- EXERCISE DESCRIPTION
Beginning at the line containing "out[name] = (out[name]" and continuing to the end of the records below, give each line again exactly as it stands, and only those lines.

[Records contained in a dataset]
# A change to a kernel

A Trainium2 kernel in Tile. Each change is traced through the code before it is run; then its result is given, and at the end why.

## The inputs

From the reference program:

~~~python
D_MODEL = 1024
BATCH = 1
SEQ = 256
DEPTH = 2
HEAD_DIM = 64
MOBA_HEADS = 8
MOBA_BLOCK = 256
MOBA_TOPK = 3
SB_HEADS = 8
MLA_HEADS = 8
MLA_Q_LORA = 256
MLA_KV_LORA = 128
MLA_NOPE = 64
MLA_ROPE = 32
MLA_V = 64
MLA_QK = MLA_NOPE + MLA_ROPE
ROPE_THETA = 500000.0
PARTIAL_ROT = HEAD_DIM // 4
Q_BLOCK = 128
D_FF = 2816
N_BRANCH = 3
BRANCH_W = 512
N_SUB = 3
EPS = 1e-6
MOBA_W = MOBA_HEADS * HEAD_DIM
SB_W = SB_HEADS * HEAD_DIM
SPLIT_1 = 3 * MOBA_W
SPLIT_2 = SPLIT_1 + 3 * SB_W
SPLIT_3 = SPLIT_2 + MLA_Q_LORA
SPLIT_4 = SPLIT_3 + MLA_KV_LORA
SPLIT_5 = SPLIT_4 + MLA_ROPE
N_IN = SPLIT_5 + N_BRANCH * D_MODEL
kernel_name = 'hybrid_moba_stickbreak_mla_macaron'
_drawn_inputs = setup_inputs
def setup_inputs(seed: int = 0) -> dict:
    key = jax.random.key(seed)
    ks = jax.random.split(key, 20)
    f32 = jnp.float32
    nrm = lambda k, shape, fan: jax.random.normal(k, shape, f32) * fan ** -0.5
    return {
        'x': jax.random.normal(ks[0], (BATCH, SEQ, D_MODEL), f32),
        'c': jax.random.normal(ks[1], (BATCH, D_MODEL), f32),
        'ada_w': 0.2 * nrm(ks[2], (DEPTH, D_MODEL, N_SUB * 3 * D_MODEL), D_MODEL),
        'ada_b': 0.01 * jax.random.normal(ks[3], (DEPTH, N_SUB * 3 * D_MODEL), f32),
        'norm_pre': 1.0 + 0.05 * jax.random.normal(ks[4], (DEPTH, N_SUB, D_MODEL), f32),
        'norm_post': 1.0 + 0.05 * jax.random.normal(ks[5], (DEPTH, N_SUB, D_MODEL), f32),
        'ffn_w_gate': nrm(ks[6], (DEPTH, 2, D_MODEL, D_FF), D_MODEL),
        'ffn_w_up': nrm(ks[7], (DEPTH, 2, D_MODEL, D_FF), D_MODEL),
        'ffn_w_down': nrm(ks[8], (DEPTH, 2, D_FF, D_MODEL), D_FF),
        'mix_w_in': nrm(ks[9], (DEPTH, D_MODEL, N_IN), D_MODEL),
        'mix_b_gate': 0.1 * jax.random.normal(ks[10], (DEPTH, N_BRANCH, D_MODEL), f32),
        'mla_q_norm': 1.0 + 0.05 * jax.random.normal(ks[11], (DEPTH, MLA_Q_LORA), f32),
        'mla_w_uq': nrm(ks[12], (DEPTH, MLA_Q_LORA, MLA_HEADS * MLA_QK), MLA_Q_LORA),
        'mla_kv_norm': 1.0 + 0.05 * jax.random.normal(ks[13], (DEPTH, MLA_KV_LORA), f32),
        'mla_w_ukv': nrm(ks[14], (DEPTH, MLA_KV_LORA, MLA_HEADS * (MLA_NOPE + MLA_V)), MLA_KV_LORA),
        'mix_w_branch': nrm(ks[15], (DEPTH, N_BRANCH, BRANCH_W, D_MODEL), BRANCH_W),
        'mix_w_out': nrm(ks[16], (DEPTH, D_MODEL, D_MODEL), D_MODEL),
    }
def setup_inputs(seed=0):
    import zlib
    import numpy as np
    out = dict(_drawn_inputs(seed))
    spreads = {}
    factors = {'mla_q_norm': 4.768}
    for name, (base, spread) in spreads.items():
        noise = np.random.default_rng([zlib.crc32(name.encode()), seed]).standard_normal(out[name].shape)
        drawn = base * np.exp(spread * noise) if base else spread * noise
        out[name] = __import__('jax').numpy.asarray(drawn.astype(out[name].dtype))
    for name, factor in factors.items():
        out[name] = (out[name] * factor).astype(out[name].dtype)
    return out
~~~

- COMPLETED TASK
        out[name] = (out[name] * factor).astype(out[name].dtype)
    return out
~~~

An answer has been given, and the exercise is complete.